> [PROMPT]:
Search the material for "edges" and copy each line in which it is found.

> [DATASET]:
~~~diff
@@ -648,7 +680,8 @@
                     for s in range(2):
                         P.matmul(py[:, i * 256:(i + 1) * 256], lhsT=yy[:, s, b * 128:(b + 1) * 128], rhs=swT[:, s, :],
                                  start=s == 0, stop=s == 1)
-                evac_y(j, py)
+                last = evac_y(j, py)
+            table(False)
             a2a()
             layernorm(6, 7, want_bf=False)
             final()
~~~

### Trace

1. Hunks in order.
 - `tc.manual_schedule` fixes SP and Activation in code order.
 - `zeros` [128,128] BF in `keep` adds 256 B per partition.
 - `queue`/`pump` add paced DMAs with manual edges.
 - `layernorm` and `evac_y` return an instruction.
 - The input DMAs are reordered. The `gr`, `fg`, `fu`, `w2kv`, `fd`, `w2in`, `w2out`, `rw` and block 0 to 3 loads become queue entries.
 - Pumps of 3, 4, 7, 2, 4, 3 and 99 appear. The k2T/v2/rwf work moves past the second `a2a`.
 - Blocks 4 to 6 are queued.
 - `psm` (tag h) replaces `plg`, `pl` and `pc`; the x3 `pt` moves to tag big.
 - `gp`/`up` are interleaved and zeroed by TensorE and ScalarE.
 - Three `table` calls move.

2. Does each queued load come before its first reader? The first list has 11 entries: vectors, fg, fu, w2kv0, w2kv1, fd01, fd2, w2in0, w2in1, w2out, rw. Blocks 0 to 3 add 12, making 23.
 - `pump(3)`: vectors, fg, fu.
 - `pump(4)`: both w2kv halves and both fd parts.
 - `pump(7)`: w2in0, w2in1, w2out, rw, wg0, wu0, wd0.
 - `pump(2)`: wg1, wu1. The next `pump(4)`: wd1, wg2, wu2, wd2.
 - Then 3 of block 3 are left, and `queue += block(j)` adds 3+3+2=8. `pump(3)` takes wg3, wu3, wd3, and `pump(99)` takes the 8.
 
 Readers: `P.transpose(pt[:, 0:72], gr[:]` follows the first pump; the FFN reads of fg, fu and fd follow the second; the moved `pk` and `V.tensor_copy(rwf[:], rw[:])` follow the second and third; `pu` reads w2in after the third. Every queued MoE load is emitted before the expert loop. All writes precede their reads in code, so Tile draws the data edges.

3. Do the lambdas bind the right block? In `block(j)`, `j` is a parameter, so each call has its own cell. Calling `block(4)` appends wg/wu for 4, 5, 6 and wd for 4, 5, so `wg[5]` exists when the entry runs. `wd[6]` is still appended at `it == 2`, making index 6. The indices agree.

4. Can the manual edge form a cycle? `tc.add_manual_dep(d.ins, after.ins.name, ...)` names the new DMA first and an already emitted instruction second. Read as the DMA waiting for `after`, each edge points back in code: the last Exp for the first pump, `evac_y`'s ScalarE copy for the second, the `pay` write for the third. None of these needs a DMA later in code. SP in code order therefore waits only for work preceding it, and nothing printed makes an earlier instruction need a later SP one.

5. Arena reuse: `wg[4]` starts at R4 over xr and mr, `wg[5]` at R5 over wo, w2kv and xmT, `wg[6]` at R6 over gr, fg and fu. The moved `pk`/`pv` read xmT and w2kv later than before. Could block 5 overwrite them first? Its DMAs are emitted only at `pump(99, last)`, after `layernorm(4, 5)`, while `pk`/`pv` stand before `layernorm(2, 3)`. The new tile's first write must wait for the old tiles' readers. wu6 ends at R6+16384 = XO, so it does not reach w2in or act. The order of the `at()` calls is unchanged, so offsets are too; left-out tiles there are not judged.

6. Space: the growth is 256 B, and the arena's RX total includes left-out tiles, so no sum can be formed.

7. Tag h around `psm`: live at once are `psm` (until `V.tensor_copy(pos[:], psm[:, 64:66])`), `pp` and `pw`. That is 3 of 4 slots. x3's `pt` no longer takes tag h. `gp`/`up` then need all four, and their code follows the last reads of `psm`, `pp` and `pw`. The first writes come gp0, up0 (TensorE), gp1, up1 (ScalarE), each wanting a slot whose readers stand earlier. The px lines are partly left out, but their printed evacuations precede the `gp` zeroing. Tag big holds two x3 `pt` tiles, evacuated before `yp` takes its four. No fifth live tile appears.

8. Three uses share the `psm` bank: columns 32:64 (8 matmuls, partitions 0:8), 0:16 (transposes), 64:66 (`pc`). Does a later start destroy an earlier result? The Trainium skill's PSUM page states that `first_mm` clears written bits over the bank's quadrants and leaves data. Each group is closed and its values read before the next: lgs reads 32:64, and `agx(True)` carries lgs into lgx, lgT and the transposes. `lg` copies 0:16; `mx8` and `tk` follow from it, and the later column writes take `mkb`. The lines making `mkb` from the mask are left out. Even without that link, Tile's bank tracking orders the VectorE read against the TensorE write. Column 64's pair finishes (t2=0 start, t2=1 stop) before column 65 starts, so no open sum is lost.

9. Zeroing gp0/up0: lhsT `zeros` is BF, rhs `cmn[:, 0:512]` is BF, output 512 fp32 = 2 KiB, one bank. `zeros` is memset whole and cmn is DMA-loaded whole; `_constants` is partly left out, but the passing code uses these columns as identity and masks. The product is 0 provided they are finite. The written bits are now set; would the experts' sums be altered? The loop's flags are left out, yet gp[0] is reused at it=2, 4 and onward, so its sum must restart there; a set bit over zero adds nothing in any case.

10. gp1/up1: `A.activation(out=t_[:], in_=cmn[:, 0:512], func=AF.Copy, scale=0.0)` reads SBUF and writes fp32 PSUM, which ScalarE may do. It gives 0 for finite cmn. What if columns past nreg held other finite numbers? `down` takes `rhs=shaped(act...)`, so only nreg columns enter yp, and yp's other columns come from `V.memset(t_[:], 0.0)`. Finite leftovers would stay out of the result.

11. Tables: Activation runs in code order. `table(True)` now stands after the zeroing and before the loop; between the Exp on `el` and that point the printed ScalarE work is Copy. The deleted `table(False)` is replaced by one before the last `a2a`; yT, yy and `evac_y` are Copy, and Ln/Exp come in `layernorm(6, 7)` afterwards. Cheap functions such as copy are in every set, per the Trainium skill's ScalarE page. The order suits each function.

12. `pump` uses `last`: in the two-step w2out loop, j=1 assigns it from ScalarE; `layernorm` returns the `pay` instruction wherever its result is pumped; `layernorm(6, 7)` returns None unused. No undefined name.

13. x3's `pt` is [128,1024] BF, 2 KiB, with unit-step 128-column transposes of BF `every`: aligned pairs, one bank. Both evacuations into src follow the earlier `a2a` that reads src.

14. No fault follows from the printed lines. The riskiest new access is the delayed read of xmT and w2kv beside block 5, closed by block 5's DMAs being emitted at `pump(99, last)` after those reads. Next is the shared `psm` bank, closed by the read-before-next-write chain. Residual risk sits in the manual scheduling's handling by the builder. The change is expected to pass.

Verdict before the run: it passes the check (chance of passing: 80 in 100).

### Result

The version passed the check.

> [ANSWER FOR THE TASK]:
 - `queue`/`pump` add paced DMAs with manual edges.
 Readers: `P.transpose(pt[:, 0:72], gr[:]` follows the first pump; the FFN reads of fg, fu and fd follow the second; the moved `pk` and `V.tensor_copy(rwf[:], rw[:])` follow the second and third; `pu` reads w2in after the third. Every queued MoE load is emitted before the expert loop. All writes precede their reads in code, so Tile draws the data edges.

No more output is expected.